▶ **Exercise details**: Lines from the records below that contain the word "share" are to be copied out.

▶ **Source material**:
*-*-*
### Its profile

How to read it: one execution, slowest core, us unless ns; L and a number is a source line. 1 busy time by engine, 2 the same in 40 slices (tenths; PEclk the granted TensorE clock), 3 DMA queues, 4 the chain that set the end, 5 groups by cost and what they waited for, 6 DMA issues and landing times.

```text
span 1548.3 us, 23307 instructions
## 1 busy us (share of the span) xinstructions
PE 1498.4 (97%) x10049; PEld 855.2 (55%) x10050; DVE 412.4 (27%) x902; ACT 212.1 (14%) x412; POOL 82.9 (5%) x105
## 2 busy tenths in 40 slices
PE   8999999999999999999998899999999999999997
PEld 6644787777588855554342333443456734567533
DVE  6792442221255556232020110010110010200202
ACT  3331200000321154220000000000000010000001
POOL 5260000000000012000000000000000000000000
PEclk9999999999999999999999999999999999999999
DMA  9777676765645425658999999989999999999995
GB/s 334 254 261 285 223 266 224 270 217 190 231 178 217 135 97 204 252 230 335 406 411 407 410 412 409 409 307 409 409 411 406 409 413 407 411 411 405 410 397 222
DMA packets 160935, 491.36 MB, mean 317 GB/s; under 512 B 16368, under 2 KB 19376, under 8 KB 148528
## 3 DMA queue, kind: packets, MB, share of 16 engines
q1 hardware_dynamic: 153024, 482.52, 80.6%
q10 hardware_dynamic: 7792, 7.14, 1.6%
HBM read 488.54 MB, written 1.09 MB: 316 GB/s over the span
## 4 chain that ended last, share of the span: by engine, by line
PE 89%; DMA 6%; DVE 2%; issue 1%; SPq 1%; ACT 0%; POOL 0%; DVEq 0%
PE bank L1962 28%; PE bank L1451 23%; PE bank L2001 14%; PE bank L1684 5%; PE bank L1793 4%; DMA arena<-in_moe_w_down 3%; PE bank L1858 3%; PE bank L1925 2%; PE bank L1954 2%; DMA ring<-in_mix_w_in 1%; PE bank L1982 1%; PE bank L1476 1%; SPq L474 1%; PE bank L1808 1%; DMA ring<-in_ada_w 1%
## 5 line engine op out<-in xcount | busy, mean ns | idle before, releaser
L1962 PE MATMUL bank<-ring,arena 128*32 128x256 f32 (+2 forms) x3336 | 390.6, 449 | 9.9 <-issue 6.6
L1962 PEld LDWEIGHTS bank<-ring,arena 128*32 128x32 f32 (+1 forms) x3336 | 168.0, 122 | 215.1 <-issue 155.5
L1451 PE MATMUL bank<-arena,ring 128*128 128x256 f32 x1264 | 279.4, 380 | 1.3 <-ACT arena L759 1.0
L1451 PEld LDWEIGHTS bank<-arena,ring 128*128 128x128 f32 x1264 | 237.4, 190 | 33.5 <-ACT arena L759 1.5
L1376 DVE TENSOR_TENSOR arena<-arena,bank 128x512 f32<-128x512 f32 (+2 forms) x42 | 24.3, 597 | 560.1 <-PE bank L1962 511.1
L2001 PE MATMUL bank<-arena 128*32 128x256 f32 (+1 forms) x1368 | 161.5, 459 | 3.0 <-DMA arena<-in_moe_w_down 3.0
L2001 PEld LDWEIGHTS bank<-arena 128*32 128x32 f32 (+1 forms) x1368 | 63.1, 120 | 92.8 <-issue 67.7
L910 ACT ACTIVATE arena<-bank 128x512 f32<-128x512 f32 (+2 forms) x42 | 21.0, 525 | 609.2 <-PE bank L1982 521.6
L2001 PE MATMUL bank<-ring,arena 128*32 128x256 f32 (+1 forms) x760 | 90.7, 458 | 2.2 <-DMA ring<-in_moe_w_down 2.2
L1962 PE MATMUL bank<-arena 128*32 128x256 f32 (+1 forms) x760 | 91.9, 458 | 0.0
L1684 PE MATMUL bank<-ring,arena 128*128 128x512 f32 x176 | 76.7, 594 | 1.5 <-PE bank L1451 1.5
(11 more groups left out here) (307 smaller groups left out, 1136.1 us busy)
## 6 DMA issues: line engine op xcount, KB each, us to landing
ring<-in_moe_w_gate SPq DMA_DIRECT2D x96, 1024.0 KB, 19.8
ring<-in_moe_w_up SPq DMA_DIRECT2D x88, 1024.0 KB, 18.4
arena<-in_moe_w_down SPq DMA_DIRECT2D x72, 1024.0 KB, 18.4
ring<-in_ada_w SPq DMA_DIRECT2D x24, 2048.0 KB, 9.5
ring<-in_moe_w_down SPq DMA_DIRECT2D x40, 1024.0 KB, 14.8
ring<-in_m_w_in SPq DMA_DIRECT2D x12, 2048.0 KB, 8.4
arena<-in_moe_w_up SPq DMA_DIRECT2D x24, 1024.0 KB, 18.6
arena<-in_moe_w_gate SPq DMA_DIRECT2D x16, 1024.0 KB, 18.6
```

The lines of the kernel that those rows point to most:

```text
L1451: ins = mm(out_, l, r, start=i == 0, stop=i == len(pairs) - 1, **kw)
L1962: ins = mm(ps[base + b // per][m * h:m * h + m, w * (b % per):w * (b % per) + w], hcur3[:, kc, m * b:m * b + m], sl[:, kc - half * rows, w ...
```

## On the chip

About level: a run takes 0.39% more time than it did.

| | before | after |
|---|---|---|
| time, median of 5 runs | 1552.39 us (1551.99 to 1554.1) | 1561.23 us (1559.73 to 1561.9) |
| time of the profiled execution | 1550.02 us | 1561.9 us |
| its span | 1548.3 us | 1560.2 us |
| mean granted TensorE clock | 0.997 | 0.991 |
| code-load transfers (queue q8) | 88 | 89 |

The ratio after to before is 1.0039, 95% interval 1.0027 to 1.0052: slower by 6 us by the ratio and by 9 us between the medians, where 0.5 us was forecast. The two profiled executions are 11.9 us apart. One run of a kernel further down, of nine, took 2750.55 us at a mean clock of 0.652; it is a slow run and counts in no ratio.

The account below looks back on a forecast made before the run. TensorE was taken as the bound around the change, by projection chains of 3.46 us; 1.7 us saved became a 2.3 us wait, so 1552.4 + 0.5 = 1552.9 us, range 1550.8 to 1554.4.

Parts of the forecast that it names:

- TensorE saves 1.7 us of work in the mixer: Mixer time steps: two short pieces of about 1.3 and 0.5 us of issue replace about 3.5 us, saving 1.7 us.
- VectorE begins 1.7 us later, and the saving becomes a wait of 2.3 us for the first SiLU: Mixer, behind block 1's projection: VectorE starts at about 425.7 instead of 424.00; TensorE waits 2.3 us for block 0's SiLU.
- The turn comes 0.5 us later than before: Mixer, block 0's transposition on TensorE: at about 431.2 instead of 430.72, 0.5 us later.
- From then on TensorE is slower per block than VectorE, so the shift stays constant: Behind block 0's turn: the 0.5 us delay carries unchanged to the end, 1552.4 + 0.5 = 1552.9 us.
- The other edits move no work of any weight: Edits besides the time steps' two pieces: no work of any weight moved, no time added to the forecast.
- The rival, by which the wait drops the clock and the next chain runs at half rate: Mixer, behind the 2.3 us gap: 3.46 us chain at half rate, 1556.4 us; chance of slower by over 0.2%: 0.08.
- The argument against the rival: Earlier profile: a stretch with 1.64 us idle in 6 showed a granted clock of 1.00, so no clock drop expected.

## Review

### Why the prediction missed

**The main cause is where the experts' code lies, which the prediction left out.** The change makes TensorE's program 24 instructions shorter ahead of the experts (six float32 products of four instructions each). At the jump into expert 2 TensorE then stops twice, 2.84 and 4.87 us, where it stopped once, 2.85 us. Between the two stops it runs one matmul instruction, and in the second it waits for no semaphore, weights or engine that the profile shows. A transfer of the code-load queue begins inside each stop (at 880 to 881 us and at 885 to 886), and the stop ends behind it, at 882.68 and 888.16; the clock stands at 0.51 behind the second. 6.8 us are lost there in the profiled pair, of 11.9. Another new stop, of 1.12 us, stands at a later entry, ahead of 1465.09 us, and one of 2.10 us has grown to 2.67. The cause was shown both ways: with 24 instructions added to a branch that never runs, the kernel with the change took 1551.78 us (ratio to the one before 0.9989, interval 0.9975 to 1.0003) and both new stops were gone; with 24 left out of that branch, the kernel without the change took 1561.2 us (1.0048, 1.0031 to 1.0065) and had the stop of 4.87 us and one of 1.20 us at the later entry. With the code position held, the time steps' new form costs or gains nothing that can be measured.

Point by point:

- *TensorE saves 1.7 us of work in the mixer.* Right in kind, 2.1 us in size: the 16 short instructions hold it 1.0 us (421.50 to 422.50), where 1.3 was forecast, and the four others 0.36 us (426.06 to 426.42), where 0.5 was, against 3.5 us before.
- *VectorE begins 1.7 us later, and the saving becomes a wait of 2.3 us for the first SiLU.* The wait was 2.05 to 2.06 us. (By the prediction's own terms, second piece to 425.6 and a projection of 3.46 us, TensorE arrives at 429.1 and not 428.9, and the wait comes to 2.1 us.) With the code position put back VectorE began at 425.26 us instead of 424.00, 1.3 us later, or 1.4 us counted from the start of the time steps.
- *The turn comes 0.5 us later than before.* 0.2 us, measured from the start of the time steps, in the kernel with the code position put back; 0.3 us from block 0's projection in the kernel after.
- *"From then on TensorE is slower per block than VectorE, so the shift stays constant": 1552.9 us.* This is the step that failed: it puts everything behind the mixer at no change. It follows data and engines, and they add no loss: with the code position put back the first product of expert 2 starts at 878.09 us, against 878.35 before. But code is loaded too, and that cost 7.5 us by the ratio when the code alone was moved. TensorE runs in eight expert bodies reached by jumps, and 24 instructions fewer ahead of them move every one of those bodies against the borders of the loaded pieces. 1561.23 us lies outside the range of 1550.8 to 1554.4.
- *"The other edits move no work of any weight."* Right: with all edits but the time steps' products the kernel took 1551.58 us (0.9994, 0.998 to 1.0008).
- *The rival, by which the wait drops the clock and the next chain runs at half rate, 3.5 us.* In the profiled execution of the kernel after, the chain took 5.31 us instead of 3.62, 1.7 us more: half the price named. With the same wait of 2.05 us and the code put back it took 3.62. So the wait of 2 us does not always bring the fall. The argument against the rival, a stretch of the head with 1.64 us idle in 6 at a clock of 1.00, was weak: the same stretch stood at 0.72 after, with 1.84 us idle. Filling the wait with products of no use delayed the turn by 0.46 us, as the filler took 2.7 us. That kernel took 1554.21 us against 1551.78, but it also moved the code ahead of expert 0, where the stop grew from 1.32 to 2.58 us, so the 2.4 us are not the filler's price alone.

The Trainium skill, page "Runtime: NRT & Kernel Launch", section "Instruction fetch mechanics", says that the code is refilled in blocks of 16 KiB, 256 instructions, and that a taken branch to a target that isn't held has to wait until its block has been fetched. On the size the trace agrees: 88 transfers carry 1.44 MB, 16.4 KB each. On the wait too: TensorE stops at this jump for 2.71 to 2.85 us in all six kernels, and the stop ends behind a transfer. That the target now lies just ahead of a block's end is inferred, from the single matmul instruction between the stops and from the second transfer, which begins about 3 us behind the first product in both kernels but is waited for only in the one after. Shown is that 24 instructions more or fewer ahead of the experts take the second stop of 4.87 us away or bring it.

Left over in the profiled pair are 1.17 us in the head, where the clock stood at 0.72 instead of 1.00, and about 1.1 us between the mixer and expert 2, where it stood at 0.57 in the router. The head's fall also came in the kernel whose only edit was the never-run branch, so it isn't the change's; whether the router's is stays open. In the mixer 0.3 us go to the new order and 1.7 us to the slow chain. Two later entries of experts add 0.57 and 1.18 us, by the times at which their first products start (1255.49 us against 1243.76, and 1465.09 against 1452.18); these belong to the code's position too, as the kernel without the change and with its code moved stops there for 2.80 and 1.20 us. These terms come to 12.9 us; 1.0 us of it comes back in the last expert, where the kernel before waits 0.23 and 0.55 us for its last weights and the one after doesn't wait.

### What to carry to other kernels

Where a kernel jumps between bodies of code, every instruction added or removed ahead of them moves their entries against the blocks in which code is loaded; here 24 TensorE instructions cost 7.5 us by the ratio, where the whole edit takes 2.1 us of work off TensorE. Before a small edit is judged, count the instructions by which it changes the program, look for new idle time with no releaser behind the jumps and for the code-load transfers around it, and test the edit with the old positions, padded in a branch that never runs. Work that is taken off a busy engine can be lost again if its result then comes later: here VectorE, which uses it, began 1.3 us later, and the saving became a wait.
*-*-*
▶ **Written answer**:
## 1 busy us (share of the span) xinstructions
## 3 DMA queue, kind: packets, MB, share of 16 engines
## 4 chain that ended last, share of the span: by engine, by line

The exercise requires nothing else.